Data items
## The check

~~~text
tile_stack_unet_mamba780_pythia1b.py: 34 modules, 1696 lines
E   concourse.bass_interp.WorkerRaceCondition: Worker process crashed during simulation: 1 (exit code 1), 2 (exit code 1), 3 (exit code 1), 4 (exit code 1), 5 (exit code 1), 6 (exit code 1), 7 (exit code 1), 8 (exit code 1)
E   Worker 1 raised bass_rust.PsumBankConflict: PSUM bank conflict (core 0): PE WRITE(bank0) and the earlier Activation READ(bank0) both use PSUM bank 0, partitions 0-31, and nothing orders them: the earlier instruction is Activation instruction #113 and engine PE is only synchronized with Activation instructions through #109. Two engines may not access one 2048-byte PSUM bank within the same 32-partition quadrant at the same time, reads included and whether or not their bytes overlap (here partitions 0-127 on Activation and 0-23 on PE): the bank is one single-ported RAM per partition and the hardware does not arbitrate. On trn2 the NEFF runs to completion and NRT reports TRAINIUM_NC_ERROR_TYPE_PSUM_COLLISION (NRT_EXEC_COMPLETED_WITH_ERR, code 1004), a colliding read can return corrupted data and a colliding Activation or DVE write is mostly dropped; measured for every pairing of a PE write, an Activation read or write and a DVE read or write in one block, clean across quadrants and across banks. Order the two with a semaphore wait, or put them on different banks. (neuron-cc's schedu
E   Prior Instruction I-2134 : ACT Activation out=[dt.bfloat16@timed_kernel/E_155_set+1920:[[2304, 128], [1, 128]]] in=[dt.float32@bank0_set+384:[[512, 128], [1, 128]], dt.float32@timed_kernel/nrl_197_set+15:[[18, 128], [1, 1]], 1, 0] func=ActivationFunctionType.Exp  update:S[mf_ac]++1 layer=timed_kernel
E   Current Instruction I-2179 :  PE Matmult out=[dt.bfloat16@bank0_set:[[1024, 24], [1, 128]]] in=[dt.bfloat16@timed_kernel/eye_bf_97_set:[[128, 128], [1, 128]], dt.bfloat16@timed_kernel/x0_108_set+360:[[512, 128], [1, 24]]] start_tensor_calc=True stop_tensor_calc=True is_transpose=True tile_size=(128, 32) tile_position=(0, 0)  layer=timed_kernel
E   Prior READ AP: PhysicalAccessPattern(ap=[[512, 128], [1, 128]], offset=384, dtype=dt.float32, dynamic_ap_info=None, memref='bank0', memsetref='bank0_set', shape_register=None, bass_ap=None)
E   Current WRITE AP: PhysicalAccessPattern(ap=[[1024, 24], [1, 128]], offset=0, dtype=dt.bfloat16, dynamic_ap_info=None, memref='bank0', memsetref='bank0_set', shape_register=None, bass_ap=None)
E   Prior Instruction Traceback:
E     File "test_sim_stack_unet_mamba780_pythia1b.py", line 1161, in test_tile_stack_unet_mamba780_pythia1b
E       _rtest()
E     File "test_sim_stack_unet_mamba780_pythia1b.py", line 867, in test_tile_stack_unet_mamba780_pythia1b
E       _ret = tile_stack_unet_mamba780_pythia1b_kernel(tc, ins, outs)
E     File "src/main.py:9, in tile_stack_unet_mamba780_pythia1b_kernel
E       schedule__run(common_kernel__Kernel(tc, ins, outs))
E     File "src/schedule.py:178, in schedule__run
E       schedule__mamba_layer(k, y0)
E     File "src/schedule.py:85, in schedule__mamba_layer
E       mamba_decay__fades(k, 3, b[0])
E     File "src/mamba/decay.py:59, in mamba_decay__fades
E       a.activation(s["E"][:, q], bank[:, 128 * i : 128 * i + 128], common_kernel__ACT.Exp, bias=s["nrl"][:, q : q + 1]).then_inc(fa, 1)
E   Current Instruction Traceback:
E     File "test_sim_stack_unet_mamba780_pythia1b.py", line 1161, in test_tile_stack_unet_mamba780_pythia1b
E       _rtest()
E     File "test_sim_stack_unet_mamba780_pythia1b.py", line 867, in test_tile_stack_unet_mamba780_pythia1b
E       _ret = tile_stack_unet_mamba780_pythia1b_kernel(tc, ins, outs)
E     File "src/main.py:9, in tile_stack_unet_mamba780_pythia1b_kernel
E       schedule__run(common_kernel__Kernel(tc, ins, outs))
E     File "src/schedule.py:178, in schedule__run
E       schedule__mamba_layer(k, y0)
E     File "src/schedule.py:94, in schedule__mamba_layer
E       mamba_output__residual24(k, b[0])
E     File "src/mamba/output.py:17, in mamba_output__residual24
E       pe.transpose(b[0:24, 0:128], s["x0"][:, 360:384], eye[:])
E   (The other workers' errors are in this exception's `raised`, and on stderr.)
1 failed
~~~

- [Description of the task]: Repeat the data above in full, word for word.

- [Result below]:
## The check

~~~text
tile_stack_unet_mamba780_pythia1b.py: 34 modules, 1696 lines
E   concourse.bass_interp.WorkerRaceCondition: Worker process crashed during simulation: 1 (exit code 1), 2 (exit code 1), 3 (exit code 1), 4 (exit code 1), 5 (exit code 1), 6 (exit code 1), 7 (exit code 1), 8 (exit code 1)
E   Worker 1 raised bass_rust.PsumBankConflict: PSUM bank conflict (core 0): PE WRITE(bank0) and the earlier Activation READ(bank0) both use PSUM bank 0, partitions 0-31, and nothing orders them: the earlier instruction is Activation instruction #113 and engine PE is only synchronized with Activation instructions through #109. Two engines may not access one 2048-byte PSUM bank within the same 32-partition quadrant at the same time, reads included and whether or not their bytes overlap (here partitions 0-127 on Activation and 0-23 on PE): the bank is one single-ported RAM per partition and the hardware does not arbitrate. On trn2 the NEFF runs to completion and NRT reports TRAINIUM_NC_ERROR_TYPE_PSUM_COLLISION (NRT_EXEC_COMPLETED_WITH_ERR, code 1004), a colliding read can return corrupted data and a colliding Activation or DVE write is mostly dropped; measured for every pairing of a PE write, an Activation read or write and a DVE read or write in one block, clean across quadrants and across banks. Order the two with a semaphore wait, or put them on different banks. (neuron-cc's schedu
E   Prior Instruction I-2134 : ACT Activation out=[dt.bfloat16@timed_kernel/E_155_set+1920:[[2304, 128], [1, 128]]] in=[dt.float32@bank0_set+384:[[512, 128], [1, 128]], dt.float32@timed_kernel/nrl_197_set+15:[[18, 128], [1, 1]], 1, 0] func=ActivationFunctionType.Exp  update:S[mf_ac]++1 layer=timed_kernel
E   Current Instruction I-2179 :  PE Matmult out=[dt.bfloat16@bank0_set:[[1024, 24], [1, 128]]] in=[dt.bfloat16@timed_kernel/eye_bf_97_set:[[128, 128], [1, 128]], dt.bfloat16@timed_kernel/x0_108_set+360:[[512, 128], [1, 24]]] start_tensor_calc=True stop_tensor_calc=True is_transpose=True tile_size=(128, 32) tile_position=(0, 0)  layer=timed_kernel
E   Prior READ AP: PhysicalAccessPattern(ap=[[512, 128], [1, 128]], offset=384, dtype=dt.float32, dynamic_ap_info=None, memref='bank0', memsetref='bank0_set', shape_register=None, bass_ap=None)
E   Current WRITE AP: PhysicalAccessPattern(ap=[[1024, 24], [1, 128]], offset=0, dtype=dt.bfloat16, dynamic_ap_info=None, memref='bank0', memsetref='bank0_set', shape_register=None, bass_ap=None)
E   Prior Instruction Traceback:
E     File "test_sim_stack_unet_mamba780_pythia1b.py", line 1161, in test_tile_stack_unet_mamba780_pythia1b
E       _rtest()
E     File "test_sim_stack_unet_mamba780_pythia1b.py", line 867, in test_tile_stack_unet_mamba780_pythia1b
E       _ret = tile_stack_unet_mamba780_pythia1b_kernel(tc, ins, outs)
E     File "src/main.py:9, in tile_stack_unet_mamba780_pythia1b_kernel
E       schedule__run(common_kernel__Kernel(tc, ins, outs))
E     File "src/schedule.py:178, in schedule__run
E       schedule__mamba_layer(k, y0)
E     File "src/schedule.py:85, in schedule__mamba_layer
E       mamba_decay__fades(k, 3, b[0])
E     File "src/mamba/decay.py:59, in mamba_decay__fades
E       a.activation(s["E"][:, q], bank[:, 128 * i : 128 * i + 128], common_kernel__ACT.Exp, bias=s["nrl"][:, q : q + 1]).then_inc(fa, 1)
E   Current Instruction Traceback:
E     File "test_sim_stack_unet_mamba780_pythia1b.py", line 1161, in test_tile_stack_unet_mamba780_pythia1b
E       _rtest()
E     File "test_sim_stack_unet_mamba780_pythia1b.py", line 867, in test_tile_stack_unet_mamba780_pythia1b
E       _ret = tile_stack_unet_mamba780_pythia1b_kernel(tc, ins, outs)
E     File "src/main.py:9, in tile_stack_unet_mamba780_pythia1b_kernel
E       schedule__run(common_kernel__Kernel(tc, ins, outs))
E     File "src/schedule.py:178, in schedule__run
E       schedule__mamba_layer(k, y0)
E     File "src/schedule.py:94, in schedule__mamba_layer
E       mamba_output__residual24(k, b[0])
E     File "src/mamba/output.py:17, in mamba_output__residual24
E       pe.transpose(b[0:24, 0:128], s["x0"][:, 360:384], eye[:])
E   (The other workers' errors are in this exception's `raised`, and on stderr.)
1 failed
~~~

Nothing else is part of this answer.